From the material below, list every line containing "meta".

§ **Data shown**
--

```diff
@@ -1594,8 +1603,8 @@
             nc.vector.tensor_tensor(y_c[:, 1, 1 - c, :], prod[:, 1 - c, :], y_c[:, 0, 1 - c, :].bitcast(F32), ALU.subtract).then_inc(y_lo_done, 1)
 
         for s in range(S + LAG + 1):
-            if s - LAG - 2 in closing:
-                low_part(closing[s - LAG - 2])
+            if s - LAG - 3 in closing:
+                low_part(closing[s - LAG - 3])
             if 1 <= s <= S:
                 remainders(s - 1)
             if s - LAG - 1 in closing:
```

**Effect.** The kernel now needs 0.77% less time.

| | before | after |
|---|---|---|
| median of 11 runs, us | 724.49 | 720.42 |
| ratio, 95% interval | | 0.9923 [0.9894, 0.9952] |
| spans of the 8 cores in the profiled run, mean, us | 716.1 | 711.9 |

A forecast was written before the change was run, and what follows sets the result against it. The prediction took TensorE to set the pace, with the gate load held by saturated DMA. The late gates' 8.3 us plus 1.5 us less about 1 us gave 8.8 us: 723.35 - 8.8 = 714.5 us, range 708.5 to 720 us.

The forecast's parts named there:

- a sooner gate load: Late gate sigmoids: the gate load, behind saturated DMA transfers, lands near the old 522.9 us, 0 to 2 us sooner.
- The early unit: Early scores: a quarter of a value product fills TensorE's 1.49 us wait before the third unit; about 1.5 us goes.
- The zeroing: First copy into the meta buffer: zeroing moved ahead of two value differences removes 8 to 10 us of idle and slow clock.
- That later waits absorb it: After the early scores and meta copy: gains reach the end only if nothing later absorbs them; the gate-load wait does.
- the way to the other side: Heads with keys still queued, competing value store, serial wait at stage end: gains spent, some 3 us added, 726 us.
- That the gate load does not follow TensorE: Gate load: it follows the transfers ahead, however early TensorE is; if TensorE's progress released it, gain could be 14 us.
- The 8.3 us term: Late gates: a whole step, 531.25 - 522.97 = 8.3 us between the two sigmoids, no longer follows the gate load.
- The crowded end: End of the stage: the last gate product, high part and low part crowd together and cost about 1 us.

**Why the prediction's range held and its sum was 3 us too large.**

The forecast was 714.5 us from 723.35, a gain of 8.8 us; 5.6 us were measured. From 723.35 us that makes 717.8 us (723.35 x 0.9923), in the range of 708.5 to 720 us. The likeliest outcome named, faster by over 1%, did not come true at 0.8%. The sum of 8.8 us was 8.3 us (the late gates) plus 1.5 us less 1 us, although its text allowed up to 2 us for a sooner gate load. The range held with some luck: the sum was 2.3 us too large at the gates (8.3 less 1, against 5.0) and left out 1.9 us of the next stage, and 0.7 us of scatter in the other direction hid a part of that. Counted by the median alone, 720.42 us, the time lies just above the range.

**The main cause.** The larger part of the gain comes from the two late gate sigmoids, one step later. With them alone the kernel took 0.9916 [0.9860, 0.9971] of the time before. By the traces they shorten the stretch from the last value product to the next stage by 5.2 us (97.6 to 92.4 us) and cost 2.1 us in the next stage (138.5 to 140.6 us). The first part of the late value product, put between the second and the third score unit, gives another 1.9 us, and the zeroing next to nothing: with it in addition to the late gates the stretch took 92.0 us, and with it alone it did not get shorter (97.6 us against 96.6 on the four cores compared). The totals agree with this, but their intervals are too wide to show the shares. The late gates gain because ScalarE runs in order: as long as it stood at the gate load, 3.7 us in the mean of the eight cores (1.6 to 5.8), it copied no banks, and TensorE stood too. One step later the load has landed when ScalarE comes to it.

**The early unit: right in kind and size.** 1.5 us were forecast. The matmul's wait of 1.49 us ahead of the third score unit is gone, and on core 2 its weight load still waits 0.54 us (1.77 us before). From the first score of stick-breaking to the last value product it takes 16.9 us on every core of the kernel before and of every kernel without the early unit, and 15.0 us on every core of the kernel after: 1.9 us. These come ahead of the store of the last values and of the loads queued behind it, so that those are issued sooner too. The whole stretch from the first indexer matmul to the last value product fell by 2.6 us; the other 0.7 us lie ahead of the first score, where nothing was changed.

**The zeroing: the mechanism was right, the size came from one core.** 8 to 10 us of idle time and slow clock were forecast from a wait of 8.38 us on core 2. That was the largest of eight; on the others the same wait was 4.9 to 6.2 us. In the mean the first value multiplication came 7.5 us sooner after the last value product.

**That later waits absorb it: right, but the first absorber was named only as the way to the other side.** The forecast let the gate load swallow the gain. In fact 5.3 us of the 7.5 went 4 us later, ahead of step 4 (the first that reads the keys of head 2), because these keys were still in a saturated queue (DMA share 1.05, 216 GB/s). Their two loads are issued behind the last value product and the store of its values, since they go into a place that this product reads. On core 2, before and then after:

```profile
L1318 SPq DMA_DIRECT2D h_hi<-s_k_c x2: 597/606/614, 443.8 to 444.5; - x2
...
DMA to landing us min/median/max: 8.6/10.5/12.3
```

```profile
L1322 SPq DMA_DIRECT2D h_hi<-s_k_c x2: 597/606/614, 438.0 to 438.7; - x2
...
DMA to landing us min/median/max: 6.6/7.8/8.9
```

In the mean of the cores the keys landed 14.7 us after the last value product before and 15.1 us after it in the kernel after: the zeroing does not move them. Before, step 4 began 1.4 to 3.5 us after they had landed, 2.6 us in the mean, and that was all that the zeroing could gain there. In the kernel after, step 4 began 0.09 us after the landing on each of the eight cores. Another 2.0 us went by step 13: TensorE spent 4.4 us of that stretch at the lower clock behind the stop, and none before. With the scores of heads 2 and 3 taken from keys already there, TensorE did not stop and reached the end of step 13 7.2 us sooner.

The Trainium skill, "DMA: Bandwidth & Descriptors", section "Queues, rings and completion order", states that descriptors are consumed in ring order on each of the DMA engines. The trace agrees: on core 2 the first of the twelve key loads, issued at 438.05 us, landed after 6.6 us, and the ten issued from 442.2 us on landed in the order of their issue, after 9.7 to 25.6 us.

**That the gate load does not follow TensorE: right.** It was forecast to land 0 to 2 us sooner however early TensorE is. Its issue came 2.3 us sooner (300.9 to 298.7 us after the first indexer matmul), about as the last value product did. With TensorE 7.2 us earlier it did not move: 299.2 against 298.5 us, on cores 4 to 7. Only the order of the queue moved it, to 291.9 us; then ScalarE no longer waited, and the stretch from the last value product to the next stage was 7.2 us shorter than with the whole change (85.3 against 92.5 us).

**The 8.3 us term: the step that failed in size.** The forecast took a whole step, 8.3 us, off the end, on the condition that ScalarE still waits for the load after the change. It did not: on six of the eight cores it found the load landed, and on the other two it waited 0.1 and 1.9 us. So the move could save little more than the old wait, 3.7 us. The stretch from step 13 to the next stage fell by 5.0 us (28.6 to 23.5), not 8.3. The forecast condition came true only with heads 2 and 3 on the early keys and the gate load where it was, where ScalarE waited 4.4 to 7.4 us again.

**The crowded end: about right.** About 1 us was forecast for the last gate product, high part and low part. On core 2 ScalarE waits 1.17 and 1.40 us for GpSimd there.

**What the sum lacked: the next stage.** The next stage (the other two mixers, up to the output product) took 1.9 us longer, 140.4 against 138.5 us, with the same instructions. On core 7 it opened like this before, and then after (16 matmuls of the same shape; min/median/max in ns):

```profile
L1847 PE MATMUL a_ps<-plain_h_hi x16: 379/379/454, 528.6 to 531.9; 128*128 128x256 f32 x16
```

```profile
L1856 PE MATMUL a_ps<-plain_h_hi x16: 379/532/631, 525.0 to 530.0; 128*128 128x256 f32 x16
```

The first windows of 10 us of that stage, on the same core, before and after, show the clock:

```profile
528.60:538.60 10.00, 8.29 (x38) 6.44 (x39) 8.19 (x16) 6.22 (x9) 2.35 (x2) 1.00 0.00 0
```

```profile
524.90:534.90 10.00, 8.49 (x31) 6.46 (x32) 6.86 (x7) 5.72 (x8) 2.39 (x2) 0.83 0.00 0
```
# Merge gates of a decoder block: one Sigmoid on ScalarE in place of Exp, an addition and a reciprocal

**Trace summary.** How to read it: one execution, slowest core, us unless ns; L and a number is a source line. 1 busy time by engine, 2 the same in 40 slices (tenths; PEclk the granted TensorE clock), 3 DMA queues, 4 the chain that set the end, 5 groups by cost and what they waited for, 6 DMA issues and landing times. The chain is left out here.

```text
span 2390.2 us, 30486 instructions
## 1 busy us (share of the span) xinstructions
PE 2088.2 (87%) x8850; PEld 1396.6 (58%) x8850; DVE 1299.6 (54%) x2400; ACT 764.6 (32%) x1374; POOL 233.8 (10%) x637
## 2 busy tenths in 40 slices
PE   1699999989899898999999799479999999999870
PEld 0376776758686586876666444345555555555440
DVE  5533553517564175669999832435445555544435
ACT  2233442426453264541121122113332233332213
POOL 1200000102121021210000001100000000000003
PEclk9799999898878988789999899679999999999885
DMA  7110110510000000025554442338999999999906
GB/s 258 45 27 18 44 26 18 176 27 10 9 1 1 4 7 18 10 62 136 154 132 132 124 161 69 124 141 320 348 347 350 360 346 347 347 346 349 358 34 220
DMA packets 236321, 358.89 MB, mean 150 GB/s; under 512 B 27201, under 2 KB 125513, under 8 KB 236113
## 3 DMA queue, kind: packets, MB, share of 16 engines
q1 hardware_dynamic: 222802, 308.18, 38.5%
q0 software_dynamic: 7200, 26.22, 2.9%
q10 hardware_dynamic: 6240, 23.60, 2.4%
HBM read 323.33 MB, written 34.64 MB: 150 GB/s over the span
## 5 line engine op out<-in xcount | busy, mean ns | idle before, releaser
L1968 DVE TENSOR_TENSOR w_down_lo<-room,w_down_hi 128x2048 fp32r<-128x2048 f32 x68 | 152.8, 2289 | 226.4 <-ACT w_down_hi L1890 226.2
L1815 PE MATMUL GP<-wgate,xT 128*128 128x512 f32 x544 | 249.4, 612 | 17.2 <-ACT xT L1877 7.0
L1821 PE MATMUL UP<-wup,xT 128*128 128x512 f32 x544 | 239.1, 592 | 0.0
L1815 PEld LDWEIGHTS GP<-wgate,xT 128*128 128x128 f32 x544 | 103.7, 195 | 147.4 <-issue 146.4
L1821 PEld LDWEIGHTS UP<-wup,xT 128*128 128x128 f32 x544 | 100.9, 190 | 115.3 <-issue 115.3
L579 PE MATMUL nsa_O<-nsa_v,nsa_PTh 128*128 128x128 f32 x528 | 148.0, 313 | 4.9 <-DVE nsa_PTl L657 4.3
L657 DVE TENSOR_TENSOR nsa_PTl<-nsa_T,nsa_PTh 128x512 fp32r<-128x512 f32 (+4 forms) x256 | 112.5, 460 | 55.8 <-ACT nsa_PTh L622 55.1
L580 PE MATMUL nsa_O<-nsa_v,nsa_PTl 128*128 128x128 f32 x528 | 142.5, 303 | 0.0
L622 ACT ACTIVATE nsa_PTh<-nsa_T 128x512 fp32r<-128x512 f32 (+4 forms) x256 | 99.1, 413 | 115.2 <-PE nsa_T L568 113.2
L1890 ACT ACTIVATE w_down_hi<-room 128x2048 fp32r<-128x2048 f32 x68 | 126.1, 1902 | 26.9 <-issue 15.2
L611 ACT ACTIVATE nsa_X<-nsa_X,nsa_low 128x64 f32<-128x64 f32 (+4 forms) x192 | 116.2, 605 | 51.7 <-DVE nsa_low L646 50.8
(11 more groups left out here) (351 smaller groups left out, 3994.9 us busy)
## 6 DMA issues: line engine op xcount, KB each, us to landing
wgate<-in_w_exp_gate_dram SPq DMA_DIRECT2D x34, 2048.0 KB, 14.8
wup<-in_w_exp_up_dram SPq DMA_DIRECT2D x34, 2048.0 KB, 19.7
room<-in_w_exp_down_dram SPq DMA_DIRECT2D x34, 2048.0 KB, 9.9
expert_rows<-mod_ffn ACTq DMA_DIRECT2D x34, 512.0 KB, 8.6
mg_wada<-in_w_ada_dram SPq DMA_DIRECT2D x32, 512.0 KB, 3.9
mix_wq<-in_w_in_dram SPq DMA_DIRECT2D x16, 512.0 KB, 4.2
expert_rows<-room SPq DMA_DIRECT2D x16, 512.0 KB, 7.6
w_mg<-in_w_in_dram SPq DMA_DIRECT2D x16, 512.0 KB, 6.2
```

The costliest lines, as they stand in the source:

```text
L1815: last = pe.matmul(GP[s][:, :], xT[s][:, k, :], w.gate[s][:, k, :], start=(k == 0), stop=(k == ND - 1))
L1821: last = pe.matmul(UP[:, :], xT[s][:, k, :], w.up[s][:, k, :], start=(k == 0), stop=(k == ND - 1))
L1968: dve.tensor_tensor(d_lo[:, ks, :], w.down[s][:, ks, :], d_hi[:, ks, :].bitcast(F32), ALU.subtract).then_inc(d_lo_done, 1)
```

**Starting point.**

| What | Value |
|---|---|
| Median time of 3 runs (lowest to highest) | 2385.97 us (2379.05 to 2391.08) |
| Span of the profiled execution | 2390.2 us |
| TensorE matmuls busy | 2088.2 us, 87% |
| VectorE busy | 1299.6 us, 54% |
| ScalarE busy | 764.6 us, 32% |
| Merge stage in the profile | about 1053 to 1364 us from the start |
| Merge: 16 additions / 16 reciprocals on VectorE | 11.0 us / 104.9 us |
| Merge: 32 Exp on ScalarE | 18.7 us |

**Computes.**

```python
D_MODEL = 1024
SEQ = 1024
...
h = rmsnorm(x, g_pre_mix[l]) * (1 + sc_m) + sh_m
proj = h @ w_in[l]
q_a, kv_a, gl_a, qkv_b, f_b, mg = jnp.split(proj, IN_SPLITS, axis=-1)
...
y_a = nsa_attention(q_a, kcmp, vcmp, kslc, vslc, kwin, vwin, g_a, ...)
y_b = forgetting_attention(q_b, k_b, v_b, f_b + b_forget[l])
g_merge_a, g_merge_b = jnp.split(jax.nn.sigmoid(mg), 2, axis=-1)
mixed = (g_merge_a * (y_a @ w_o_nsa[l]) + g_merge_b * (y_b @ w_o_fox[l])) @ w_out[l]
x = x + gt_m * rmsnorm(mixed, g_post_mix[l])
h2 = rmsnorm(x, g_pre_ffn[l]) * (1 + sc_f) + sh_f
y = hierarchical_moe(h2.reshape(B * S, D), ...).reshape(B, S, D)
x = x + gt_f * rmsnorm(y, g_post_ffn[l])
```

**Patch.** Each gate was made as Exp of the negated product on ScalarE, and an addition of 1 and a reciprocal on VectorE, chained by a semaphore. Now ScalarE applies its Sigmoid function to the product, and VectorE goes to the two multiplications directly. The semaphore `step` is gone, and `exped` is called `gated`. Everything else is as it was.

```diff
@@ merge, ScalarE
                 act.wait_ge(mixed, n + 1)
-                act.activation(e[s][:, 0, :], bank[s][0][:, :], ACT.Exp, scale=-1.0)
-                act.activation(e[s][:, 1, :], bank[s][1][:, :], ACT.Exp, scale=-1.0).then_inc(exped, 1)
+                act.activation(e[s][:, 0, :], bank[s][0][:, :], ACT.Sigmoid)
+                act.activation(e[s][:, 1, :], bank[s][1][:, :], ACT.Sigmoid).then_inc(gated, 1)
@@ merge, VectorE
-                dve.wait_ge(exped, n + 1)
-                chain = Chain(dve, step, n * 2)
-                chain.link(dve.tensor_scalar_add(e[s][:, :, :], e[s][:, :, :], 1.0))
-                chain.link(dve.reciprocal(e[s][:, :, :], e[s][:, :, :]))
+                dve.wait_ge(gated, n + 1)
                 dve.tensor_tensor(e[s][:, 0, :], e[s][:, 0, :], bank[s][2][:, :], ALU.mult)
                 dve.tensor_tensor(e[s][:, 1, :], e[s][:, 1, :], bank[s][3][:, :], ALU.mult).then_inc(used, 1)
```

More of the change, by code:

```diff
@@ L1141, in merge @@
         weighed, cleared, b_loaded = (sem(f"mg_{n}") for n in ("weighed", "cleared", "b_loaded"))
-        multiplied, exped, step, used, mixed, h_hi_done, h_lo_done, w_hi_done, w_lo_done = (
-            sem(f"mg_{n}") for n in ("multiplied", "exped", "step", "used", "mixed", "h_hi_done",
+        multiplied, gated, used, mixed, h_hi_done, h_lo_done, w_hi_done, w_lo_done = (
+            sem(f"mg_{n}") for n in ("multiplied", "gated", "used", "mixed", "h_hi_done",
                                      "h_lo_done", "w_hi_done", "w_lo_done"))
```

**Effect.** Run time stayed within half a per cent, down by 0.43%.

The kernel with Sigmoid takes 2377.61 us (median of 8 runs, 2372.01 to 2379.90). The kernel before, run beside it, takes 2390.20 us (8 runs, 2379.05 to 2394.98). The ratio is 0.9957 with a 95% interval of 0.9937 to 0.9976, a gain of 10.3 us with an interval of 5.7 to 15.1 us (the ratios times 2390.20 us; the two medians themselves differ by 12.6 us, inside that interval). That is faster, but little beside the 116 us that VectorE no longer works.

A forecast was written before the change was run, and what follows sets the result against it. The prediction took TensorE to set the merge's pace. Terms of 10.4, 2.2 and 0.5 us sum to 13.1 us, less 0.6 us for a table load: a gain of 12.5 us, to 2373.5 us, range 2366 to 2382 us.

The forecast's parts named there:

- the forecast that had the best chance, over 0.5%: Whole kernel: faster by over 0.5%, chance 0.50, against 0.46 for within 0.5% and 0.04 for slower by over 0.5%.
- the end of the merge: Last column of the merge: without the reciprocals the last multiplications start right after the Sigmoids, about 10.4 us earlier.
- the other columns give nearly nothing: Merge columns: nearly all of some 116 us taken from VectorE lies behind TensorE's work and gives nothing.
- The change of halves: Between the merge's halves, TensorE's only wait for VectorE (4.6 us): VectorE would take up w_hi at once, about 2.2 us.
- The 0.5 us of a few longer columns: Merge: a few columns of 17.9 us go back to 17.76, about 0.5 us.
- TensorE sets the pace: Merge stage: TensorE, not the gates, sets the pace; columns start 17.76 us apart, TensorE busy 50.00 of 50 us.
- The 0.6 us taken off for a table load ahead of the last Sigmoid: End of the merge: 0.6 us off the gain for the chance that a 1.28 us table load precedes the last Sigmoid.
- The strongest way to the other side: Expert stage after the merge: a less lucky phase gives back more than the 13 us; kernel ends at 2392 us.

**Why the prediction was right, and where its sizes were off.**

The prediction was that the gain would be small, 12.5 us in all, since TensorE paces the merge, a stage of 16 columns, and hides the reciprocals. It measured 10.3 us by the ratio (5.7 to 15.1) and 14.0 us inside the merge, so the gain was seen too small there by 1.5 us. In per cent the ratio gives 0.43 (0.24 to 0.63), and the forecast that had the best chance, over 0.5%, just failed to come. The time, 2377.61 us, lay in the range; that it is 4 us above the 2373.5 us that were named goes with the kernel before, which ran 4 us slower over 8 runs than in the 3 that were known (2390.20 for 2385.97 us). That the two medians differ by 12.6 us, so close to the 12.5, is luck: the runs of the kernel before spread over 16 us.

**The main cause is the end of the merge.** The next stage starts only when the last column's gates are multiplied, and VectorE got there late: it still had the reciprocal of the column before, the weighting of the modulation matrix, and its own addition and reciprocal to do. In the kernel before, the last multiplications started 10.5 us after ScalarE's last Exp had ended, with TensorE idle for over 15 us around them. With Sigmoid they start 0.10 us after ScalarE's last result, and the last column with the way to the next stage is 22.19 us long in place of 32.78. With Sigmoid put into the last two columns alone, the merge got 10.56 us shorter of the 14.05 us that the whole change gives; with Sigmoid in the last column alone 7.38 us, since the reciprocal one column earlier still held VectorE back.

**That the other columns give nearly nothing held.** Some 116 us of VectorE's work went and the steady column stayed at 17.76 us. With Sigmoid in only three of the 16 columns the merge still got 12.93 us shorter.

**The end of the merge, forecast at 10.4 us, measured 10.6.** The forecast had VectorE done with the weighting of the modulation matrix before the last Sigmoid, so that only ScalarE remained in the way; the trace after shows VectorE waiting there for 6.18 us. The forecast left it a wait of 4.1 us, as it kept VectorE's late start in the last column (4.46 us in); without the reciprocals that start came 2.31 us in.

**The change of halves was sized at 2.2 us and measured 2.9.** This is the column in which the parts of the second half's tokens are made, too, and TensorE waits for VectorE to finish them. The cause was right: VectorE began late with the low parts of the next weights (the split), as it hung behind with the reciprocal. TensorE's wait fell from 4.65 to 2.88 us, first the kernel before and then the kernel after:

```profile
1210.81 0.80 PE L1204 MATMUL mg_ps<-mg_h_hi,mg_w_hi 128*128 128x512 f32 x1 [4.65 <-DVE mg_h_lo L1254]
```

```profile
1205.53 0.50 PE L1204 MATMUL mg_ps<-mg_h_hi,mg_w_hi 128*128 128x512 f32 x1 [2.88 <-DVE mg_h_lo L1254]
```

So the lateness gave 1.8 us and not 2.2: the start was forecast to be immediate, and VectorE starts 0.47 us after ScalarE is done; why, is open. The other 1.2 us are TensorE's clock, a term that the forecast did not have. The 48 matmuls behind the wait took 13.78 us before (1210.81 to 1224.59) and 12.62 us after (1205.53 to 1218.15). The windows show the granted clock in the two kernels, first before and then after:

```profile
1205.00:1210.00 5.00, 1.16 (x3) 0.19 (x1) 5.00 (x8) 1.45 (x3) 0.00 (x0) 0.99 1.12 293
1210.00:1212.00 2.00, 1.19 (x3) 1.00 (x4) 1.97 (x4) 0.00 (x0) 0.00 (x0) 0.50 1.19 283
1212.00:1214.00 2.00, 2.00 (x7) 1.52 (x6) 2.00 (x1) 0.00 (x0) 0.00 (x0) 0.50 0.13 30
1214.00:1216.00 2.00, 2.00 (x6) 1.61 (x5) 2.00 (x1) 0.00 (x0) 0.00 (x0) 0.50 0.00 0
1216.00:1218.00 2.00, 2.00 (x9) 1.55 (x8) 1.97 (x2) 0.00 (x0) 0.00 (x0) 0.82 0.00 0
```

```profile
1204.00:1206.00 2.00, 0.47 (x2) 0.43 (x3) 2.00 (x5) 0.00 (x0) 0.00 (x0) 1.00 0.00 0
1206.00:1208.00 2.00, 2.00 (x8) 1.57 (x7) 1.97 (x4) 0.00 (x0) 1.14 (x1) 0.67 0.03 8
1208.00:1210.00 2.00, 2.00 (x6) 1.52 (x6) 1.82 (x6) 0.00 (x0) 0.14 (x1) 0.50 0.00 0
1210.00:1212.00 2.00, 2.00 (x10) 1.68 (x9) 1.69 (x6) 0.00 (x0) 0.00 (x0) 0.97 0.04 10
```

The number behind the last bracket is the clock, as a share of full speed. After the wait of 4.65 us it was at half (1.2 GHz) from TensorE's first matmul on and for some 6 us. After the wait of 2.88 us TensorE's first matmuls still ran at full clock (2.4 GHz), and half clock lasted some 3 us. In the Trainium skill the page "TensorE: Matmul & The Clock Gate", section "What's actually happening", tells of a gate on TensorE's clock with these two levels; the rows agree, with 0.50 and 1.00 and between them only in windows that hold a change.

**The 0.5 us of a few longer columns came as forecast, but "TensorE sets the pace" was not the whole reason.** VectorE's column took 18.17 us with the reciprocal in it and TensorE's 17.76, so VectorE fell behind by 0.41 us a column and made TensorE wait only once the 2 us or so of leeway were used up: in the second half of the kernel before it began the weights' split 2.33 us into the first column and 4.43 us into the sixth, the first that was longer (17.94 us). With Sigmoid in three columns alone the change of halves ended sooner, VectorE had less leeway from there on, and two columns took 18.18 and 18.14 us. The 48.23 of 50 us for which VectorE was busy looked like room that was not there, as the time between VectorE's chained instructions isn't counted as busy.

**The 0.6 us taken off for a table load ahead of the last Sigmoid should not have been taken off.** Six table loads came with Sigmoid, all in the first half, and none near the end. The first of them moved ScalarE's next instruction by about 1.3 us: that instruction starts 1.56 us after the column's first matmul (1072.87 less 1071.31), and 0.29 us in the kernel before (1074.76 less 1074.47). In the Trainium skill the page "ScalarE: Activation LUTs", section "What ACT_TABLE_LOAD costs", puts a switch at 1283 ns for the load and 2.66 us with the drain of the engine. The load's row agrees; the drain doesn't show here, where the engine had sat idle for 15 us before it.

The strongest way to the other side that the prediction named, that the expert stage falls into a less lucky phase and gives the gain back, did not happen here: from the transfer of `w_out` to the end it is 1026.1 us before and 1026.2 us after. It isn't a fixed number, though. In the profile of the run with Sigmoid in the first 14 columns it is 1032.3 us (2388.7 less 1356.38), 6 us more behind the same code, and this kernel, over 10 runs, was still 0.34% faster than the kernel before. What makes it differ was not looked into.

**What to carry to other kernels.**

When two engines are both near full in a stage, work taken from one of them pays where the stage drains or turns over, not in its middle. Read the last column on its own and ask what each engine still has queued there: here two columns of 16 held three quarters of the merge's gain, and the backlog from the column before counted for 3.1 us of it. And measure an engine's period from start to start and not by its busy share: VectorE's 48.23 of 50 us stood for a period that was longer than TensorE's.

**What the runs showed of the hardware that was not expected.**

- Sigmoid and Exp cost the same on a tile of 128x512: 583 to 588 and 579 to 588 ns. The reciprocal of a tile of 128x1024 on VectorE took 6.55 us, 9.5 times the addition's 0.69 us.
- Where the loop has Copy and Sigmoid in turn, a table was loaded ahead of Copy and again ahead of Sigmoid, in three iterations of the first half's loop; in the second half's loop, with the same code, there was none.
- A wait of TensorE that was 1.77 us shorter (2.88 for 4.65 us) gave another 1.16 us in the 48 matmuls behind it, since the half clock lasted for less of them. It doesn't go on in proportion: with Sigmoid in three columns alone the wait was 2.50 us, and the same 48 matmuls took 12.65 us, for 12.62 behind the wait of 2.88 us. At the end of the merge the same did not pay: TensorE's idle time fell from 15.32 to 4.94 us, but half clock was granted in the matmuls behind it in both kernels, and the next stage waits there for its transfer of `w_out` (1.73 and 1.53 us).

--

§ **Task response**
- The zeroing: First copy into the meta buffer: zeroing moved ahead of two value differences removes 8 to 10 us of idle and slow clock.
- That later waits absorb it: After the early scores and meta copy: gains reach the end only if nothing later absorbs them; the gate-load wait does.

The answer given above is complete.